* Work order: In full and without error, repeat the entries below.

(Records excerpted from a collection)
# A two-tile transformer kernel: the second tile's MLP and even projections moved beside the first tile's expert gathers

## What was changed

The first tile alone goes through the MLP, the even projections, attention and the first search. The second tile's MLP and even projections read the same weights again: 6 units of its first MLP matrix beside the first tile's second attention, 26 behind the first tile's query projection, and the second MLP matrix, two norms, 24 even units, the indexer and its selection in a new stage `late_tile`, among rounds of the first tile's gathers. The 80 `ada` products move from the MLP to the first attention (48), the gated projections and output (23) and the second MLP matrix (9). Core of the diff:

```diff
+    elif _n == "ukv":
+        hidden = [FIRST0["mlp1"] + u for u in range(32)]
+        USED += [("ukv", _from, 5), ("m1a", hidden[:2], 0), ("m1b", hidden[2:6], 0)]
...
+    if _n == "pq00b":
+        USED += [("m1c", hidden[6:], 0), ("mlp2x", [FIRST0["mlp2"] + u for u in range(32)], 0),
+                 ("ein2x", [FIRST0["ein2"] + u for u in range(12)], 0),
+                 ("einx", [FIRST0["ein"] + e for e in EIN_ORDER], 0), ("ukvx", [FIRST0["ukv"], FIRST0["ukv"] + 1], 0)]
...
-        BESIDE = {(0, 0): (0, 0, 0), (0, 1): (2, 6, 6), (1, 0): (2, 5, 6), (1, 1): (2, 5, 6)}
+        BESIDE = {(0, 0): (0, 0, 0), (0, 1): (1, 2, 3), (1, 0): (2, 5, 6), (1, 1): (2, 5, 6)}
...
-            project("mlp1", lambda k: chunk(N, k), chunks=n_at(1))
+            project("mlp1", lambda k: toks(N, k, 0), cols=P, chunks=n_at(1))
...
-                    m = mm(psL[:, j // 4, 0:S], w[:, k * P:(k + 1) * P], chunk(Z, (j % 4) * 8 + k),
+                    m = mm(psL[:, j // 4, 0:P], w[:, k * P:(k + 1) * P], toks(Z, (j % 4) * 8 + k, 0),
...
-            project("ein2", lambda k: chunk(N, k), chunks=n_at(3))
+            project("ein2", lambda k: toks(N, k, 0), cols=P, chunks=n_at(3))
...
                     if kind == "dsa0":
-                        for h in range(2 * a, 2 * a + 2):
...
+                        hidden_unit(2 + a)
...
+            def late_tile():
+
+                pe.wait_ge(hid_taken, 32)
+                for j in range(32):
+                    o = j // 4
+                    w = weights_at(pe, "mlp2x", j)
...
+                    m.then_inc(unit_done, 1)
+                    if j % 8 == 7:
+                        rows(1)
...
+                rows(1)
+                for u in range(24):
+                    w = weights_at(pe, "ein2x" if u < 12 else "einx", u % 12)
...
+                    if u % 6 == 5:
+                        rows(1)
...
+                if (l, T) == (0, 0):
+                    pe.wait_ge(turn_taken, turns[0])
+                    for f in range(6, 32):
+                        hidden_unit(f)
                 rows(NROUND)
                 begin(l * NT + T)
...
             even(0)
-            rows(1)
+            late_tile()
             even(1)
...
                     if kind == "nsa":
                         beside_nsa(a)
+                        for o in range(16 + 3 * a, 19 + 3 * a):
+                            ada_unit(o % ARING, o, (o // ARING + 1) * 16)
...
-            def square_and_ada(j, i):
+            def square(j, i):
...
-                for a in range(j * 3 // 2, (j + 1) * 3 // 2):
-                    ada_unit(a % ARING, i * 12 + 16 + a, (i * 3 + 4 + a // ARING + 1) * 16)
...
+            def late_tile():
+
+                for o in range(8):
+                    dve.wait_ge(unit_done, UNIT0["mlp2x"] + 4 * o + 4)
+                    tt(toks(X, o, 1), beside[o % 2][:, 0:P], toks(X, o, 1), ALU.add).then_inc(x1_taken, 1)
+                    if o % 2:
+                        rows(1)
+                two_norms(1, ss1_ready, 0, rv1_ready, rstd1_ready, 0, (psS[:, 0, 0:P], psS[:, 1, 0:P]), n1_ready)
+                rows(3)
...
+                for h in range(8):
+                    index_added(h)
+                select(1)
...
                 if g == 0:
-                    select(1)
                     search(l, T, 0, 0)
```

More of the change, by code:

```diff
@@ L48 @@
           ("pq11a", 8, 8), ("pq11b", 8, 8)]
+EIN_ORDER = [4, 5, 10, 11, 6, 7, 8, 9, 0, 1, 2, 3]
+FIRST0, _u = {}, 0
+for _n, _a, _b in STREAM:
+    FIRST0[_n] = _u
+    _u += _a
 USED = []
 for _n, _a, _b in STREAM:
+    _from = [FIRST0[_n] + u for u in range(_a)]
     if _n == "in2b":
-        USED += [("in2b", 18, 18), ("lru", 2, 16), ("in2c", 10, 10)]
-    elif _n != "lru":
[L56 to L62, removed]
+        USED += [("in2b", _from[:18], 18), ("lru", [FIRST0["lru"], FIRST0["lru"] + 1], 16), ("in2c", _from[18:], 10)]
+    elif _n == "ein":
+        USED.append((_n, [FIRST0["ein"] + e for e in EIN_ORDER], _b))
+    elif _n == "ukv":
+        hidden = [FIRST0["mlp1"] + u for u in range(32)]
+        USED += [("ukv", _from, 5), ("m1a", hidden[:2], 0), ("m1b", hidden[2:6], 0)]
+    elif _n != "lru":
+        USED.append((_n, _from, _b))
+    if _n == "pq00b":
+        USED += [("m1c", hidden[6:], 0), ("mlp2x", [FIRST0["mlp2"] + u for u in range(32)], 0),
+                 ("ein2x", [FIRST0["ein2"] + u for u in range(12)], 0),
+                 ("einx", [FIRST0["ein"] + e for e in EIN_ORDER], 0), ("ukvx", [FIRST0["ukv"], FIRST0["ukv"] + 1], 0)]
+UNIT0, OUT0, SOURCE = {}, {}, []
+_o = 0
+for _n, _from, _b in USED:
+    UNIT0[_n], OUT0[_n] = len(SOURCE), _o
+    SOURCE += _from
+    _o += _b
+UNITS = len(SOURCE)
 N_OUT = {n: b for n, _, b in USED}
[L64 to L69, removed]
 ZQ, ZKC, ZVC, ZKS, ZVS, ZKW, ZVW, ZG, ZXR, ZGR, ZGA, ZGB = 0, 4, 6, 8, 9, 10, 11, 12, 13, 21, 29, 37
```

* Solution:
# A two-tile transformer kernel: the second tile's MLP and even projections moved beside the first tile's expert gathers

## What was changed

The first tile alone goes through the MLP, the even projections, attention and the first search. The second tile's MLP and even projections read the same weights again: 6 units of its first MLP matrix beside the first tile's second attention, 26 behind the first tile's query projection, and the second MLP matrix, two norms, 24 even units, the indexer and its selection in a new stage `late_tile`, among rounds of the first tile's gathers. The 80 `ada` products move from the MLP to the first attention (48), the gated projections and output (23) and the second MLP matrix (9). Core of the diff:

```diff
+    elif _n == "ukv":
+        hidden = [FIRST0["mlp1"] + u for u in range(32)]
+        USED += [("ukv", _from, 5), ("m1a", hidden[:2], 0), ("m1b", hidden[2:6], 0)]
...
+    if _n == "pq00b":
+        USED += [("m1c", hidden[6:], 0), ("mlp2x", [FIRST0["mlp2"] + u for u in range(32)], 0),
+                 ("ein2x", [FIRST0["ein2"] + u for u in range(12)], 0),
+                 ("einx", [FIRST0["ein"] + e for e in EIN_ORDER], 0), ("ukvx", [FIRST0["ukv"], FIRST0["ukv"] + 1], 0)]
...
-        BESIDE = {(0, 0): (0, 0, 0), (0, 1): (2, 6, 6), (1, 0): (2, 5, 6), (1, 1): (2, 5, 6)}
+        BESIDE = {(0, 0): (0, 0, 0), (0, 1): (1, 2, 3), (1, 0): (2, 5, 6), (1, 1): (2, 5, 6)}
...
-            project("mlp1", lambda k: chunk(N, k), chunks=n_at(1))
+            project("mlp1", lambda k: toks(N, k, 0), cols=P, chunks=n_at(1))
...
-                    m = mm(psL[:, j // 4, 0:S], w[:, k * P:(k + 1) * P], chunk(Z, (j % 4) * 8 + k),
+                    m = mm(psL[:, j // 4, 0:P], w[:, k * P:(k + 1) * P], toks(Z, (j % 4) * 8 + k, 0),
...
-            project("ein2", lambda k: chunk(N, k), chunks=n_at(3))
+            project("ein2", lambda k: toks(N, k, 0), cols=P, chunks=n_at(3))
...
                     if kind == "dsa0":
-                        for h in range(2 * a, 2 * a + 2):
...
+                        hidden_unit(2 + a)
...
+            def late_tile():
+
+                pe.wait_ge(hid_taken, 32)
+                for j in range(32):
+                    o = j // 4
+                    w = weights_at(pe, "mlp2x", j)
...
+                    m.then_inc(unit_done, 1)
+                    if j % 8 == 7:
+                        rows(1)
...
+                rows(1)
+                for u in range(24):
+                    w = weights_at(pe, "ein2x" if u < 12 else "einx", u % 12)
...
+                    if u % 6 == 5:
+                        rows(1)
...
+                if (l, T) == (0, 0):
+                    pe.wait_ge(turn_taken, turns[0])
+                    for f in range(6, 32):
+                        hidden_unit(f)
                 rows(NROUND)
                 begin(l * NT + T)
...
             even(0)
-            rows(1)
+            late_tile()
             even(1)
...
                     if kind == "nsa":
                         beside_nsa(a)
+                        for o in range(16 + 3 * a, 19 + 3 * a):
+                            ada_unit(o % ARING, o, (o // ARING + 1) * 16)
...
-            def square_and_ada(j, i):
+            def square(j, i):
...
-                for a in range(j * 3 // 2, (j + 1) * 3 // 2):
-                    ada_unit(a % ARING, i * 12 + 16 + a, (i * 3 + 4 + a // ARING + 1) * 16)
...
+            def late_tile():
+
+                for o in range(8):
+                    dve.wait_ge(unit_done, UNIT0["mlp2x"] + 4 * o + 4)
+                    tt(toks(X, o, 1), beside[o % 2][:, 0:P], toks(X, o, 1), ALU.add).then_inc(x1_taken, 1)
+                    if o % 2:
+                        rows(1)
+                two_norms(1, ss1_ready, 0, rv1_ready, rstd1_ready, 0, (psS[:, 0, 0:P], psS[:, 1, 0:P]), n1_ready)
+                rows(3)
...
+                for h in range(8):
+                    index_added(h)
+                select(1)
...
                 if g == 0:
-                    select(1)
                     search(l, T, 0, 0)
```

More of the change, by code:

```diff
@@ L48 @@
           ("pq11a", 8, 8), ("pq11b", 8, 8)]
+EIN_ORDER = [4, 5, 10, 11, 6, 7, 8, 9, 0, 1, 2, 3]
+FIRST0, _u = {}, 0
+for _n, _a, _b in STREAM:
+    FIRST0[_n] = _u
+    _u += _a
 USED = []
 for _n, _a, _b in STREAM:
+    _from = [FIRST0[_n] + u for u in range(_a)]
     if _n == "in2b":
-        USED += [("in2b", 18, 18), ("lru", 2, 16), ("in2c", 10, 10)]
-    elif _n != "lru":
[L56 to L62, removed]
+        USED += [("in2b", _from[:18], 18), ("lru", [FIRST0["lru"], FIRST0["lru"] + 1], 16), ("in2c", _from[18:], 10)]
+    elif _n == "ein":
+        USED.append((_n, [FIRST0["ein"] + e for e in EIN_ORDER], _b))
+    elif _n == "ukv":
+        hidden = [FIRST0["mlp1"] + u for u in range(32)]
+        USED += [("ukv", _from, 5), ("m1a", hidden[:2], 0), ("m1b", hidden[2:6], 0)]
+    elif _n != "lru":
+        USED.append((_n, _from, _b))
+    if _n == "pq00b":
+        USED += [("m1c", hidden[6:], 0), ("mlp2x", [FIRST0["mlp2"] + u for u in range(32)], 0),
+                 ("ein2x", [FIRST0["ein2"] + u for u in range(12)], 0),
+                 ("einx", [FIRST0["ein"] + e for e in EIN_ORDER], 0), ("ukvx", [FIRST0["ukv"], FIRST0["ukv"] + 1], 0)]
+UNIT0, OUT0, SOURCE = {}, {}, []
+_o = 0
+for _n, _from, _b in USED:
+    UNIT0[_n], OUT0[_n] = len(SOURCE), _o
+    SOURCE += _from
+    _o += _b
+UNITS = len(SOURCE)
 N_OUT = {n: b for n, _, b in USED}
[L64 to L69, removed]
 ZQ, ZKC, ZVC, ZKS, ZVS, ZKW, ZVW, ZG, ZXR, ZGR, ZGA, ZGB = 0, 4, 6, 8, 9, 10, 11, 12, 13, 21, 29, 37
```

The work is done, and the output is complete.